** Opening Task inputs block **

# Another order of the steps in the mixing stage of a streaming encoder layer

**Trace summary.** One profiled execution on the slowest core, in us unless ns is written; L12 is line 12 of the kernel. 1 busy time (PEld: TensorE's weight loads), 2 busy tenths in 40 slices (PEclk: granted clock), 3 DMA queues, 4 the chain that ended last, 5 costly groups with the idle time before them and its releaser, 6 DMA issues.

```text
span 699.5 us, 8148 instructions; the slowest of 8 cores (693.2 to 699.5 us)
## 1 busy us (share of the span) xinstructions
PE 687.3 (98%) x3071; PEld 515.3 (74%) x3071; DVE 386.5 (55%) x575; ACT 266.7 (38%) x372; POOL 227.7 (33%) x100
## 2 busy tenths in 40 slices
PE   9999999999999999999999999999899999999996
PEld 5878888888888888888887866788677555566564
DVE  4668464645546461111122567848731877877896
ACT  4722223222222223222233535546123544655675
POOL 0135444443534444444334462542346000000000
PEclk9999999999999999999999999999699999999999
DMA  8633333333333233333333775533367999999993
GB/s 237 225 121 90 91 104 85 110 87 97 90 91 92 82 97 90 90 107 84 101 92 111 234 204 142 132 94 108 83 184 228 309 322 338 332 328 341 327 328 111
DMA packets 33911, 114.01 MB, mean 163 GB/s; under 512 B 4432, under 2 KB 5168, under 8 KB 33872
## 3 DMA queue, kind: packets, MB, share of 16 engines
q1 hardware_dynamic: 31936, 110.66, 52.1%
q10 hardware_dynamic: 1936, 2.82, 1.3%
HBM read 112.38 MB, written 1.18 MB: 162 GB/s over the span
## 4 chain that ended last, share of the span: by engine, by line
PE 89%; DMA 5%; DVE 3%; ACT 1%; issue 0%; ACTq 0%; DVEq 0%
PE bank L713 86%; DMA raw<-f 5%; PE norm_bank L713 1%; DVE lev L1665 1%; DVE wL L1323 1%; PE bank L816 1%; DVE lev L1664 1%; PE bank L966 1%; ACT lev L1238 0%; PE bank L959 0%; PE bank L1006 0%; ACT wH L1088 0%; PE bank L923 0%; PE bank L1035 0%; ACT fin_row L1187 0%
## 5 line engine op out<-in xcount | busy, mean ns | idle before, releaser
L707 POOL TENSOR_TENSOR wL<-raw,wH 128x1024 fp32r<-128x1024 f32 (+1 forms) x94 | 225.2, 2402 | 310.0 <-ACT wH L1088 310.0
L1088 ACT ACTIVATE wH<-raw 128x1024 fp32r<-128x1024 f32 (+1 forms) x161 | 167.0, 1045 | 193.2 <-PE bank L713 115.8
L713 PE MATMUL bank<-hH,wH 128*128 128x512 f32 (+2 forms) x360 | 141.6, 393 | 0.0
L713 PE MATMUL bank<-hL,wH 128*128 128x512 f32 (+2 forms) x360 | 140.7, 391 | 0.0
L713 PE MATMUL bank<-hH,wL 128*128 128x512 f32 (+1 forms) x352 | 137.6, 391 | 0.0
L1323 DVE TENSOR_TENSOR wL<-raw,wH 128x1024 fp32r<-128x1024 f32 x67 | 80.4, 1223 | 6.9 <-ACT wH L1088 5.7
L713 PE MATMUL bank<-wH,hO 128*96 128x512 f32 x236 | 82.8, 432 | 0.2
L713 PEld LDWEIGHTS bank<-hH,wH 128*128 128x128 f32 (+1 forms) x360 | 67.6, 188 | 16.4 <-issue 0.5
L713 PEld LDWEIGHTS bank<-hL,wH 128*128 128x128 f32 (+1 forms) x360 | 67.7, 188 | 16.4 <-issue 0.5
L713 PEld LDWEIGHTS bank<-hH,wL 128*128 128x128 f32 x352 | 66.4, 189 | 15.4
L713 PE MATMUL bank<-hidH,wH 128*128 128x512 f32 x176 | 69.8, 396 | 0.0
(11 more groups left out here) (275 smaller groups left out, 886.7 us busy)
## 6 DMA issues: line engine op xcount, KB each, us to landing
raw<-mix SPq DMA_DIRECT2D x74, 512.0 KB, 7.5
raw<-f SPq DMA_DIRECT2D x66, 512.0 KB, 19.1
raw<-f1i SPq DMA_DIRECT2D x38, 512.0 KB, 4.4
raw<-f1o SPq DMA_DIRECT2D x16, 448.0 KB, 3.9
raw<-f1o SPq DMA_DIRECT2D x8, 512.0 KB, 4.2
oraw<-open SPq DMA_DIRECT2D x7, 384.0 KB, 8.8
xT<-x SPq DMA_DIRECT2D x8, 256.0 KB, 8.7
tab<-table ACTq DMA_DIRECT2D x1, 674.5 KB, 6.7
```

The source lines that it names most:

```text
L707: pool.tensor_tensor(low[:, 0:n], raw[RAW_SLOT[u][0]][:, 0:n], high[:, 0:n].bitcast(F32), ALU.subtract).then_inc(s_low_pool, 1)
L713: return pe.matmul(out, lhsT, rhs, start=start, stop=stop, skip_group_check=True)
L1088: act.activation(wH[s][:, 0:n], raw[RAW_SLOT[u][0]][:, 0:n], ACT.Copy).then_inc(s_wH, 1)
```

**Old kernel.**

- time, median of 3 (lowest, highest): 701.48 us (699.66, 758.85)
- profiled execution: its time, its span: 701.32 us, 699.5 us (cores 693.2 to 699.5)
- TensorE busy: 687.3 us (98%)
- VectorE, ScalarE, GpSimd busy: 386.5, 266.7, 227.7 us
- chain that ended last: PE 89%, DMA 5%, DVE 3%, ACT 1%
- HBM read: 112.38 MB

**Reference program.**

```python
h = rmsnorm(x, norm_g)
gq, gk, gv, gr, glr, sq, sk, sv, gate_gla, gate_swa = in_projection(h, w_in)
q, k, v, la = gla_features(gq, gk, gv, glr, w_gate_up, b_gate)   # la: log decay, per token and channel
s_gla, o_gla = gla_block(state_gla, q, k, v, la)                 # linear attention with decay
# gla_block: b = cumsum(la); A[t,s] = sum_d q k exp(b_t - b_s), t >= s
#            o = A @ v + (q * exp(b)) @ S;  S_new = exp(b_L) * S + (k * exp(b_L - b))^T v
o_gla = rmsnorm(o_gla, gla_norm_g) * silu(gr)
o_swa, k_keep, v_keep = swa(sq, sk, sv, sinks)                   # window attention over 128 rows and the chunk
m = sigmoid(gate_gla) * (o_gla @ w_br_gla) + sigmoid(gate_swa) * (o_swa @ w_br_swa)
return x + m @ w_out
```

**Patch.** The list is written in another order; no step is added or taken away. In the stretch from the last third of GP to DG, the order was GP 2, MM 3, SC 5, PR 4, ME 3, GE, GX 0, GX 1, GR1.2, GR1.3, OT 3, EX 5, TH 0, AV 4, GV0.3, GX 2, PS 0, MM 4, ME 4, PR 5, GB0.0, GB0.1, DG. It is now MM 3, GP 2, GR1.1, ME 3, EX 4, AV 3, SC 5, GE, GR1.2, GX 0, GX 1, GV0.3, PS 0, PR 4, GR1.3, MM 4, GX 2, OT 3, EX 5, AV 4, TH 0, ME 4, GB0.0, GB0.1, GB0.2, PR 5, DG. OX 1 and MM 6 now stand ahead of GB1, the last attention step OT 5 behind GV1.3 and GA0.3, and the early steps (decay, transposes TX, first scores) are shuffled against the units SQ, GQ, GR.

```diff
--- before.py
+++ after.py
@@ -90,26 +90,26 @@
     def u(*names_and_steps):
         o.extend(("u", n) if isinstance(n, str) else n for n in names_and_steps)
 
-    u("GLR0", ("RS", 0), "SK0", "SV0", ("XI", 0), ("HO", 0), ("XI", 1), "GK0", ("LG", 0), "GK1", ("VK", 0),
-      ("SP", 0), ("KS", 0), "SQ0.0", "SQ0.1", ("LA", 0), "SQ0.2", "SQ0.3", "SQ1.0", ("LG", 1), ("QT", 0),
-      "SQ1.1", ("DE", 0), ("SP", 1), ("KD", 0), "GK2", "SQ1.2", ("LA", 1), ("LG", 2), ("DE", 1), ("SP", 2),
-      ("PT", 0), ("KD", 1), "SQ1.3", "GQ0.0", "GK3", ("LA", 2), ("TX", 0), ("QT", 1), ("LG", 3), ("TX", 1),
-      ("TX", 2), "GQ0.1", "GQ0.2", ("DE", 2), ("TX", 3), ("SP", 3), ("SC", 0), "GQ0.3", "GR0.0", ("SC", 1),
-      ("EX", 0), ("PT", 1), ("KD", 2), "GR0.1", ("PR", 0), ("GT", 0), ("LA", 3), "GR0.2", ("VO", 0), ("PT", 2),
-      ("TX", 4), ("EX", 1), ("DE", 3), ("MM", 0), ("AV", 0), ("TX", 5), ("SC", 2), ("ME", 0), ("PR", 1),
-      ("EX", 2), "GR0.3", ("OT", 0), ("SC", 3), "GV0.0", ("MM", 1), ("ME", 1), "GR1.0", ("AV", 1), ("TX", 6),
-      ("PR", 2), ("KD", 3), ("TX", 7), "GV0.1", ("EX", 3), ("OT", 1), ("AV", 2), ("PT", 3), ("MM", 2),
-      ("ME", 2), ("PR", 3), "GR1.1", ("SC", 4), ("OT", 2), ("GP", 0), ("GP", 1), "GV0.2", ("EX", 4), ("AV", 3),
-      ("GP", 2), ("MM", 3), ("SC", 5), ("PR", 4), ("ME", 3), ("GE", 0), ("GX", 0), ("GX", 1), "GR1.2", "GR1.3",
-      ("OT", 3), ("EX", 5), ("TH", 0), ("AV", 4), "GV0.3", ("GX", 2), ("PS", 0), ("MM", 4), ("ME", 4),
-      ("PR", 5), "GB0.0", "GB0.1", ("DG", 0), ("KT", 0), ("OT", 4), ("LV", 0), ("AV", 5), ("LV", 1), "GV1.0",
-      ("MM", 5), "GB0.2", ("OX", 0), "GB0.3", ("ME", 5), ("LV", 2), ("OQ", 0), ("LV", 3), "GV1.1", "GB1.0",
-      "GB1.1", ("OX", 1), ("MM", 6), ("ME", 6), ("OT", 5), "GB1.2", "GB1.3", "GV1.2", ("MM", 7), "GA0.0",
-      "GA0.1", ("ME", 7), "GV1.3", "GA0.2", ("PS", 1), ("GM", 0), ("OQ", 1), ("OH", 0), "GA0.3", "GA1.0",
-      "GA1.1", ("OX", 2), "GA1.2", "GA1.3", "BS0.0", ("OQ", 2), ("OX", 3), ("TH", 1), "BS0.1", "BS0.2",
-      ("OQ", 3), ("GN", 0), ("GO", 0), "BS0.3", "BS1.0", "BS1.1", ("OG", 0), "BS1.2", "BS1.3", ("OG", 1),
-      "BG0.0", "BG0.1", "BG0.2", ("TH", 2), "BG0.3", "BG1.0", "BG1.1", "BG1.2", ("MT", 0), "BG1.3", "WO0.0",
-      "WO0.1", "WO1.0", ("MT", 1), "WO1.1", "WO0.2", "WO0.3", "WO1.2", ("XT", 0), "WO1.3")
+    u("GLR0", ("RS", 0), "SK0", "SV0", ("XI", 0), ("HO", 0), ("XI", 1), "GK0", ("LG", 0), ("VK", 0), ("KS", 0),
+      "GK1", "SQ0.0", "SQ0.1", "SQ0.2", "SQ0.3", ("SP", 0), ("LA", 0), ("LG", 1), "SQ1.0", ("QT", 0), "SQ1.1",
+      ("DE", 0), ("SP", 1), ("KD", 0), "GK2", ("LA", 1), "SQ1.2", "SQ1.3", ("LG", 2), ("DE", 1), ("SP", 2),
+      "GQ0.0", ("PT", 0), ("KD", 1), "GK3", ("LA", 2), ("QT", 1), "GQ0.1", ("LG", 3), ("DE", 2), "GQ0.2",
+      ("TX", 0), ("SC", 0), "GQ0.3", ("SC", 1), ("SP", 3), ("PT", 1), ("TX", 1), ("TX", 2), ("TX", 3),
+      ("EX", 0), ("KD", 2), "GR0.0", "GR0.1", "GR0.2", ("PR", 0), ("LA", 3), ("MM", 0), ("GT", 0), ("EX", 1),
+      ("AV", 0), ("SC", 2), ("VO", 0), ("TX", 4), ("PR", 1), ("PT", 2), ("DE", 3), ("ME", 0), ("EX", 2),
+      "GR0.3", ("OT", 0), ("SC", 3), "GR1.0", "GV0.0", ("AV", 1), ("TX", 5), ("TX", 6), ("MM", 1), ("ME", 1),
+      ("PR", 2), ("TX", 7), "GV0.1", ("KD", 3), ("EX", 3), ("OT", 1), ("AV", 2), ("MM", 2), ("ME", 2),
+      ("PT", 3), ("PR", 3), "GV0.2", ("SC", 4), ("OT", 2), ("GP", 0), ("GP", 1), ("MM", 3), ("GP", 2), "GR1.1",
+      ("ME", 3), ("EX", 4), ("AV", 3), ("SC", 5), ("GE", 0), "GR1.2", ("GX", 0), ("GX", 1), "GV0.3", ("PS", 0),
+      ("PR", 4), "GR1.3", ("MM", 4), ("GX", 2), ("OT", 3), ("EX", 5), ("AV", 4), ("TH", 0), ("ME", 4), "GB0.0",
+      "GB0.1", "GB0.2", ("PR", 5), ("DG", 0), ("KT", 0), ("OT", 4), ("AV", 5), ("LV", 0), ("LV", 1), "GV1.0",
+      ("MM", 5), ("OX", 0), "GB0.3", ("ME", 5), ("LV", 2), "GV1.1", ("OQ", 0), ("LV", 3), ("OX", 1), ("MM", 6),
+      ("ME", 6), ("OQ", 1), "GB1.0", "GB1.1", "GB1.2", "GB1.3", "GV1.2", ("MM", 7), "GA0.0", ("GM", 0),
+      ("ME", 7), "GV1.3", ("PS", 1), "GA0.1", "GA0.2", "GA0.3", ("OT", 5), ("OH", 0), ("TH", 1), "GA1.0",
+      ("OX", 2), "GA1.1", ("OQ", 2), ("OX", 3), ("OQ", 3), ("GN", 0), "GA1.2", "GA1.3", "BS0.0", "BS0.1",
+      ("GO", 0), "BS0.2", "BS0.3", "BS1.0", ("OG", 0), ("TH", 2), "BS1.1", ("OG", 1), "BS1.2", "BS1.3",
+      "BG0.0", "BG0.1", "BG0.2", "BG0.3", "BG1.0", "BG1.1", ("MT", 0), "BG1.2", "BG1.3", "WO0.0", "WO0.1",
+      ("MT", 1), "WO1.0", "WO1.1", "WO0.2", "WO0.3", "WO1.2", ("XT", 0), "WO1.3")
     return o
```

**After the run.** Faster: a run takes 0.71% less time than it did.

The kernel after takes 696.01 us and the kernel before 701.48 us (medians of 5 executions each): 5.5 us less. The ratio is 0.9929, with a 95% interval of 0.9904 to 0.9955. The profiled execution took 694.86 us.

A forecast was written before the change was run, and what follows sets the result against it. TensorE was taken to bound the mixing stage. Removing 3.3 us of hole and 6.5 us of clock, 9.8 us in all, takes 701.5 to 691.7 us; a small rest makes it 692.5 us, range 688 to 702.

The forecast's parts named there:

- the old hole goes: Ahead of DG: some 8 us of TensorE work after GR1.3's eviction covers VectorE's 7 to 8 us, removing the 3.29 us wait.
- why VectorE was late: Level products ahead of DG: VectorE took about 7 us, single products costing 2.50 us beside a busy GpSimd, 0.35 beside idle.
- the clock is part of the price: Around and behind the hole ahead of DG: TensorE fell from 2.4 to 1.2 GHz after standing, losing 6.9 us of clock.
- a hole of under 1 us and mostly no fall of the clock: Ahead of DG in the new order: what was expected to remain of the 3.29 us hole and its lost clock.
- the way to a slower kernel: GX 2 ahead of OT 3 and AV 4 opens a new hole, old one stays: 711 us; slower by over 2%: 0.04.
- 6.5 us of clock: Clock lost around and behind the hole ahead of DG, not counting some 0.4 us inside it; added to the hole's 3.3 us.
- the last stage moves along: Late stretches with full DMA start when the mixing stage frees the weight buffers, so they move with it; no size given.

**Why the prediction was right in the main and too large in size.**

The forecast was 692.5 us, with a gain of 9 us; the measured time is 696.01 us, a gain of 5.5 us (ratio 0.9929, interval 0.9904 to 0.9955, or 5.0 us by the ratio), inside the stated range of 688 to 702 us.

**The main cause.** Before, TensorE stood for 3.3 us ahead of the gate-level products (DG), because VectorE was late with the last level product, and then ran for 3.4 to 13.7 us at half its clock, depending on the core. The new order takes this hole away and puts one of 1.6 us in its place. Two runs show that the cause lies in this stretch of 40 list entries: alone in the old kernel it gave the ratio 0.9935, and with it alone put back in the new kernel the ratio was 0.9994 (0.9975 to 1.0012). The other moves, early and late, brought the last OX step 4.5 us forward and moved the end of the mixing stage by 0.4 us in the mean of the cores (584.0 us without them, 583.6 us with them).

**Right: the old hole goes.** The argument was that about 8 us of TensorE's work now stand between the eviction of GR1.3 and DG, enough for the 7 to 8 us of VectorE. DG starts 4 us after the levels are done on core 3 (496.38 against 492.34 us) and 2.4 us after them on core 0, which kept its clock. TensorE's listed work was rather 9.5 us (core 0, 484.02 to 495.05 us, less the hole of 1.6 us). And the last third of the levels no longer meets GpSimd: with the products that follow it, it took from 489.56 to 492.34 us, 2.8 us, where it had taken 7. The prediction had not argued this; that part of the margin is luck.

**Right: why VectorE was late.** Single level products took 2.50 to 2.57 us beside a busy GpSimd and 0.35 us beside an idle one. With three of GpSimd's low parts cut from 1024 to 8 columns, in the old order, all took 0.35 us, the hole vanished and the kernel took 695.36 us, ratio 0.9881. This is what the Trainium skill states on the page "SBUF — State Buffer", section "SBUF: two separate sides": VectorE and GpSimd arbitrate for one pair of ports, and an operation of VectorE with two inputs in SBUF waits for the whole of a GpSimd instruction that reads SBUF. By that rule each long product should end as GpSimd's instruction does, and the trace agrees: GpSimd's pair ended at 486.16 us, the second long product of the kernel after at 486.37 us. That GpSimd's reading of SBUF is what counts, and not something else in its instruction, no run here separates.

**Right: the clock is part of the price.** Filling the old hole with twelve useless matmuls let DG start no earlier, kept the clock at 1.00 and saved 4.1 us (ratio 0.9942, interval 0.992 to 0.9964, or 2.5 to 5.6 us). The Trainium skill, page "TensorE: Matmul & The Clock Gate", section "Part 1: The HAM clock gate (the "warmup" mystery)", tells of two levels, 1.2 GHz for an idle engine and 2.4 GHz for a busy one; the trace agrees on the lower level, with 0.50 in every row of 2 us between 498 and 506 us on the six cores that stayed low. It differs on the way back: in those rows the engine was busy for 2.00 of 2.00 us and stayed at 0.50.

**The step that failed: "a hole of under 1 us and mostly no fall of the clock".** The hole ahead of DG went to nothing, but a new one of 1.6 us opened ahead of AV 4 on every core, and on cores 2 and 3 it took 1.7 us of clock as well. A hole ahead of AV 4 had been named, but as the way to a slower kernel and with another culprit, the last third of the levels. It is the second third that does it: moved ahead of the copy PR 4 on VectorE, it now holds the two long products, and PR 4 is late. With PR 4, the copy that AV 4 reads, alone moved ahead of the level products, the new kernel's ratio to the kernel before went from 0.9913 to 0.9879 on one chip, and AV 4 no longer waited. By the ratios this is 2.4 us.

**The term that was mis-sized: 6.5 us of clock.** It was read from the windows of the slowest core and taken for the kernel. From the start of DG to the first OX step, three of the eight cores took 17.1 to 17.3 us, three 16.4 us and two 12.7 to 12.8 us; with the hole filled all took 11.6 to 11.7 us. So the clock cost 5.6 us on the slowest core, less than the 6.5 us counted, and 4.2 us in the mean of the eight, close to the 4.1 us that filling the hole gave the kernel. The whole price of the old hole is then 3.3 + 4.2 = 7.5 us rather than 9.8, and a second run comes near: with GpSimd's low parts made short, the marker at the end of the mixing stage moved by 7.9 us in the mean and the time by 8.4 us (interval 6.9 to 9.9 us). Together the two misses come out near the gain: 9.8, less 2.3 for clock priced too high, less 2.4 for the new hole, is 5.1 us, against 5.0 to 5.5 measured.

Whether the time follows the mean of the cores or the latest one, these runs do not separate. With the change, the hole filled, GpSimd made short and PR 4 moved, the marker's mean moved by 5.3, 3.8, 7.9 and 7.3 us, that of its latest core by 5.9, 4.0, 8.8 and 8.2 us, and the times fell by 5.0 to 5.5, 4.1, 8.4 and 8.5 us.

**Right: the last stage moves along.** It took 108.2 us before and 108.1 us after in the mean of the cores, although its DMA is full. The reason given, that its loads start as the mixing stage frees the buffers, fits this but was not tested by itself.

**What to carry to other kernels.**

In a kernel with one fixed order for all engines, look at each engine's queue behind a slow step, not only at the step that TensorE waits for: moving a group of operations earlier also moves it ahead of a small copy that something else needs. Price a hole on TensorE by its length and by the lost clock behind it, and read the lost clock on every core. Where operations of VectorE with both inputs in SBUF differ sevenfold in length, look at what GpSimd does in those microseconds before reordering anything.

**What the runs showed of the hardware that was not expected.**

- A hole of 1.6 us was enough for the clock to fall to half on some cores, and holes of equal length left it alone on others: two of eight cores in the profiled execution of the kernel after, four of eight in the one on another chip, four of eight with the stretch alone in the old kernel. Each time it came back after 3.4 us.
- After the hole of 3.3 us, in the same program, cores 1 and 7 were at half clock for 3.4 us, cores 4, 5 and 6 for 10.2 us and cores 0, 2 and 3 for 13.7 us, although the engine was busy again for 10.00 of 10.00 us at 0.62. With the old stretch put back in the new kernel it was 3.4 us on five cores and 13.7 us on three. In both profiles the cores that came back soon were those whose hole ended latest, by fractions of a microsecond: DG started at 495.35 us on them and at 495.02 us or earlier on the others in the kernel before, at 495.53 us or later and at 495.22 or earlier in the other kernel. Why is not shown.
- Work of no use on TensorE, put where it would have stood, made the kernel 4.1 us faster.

** Closing Task inputs block **

Read the lines above. Gather those in which the string "given" is found.

- the last stage moves along: Late stretches with full DMA start when the mixing stage frees the weight buffers, so they move with it; no size given.
**Right: the last stage moves along.** It took 108.2 us before and 108.1 us after in the mean of the cores, although its DMA is full. The reason given, that its loads start as the mixing stage frees the buffers, fits this but was not tested by itself.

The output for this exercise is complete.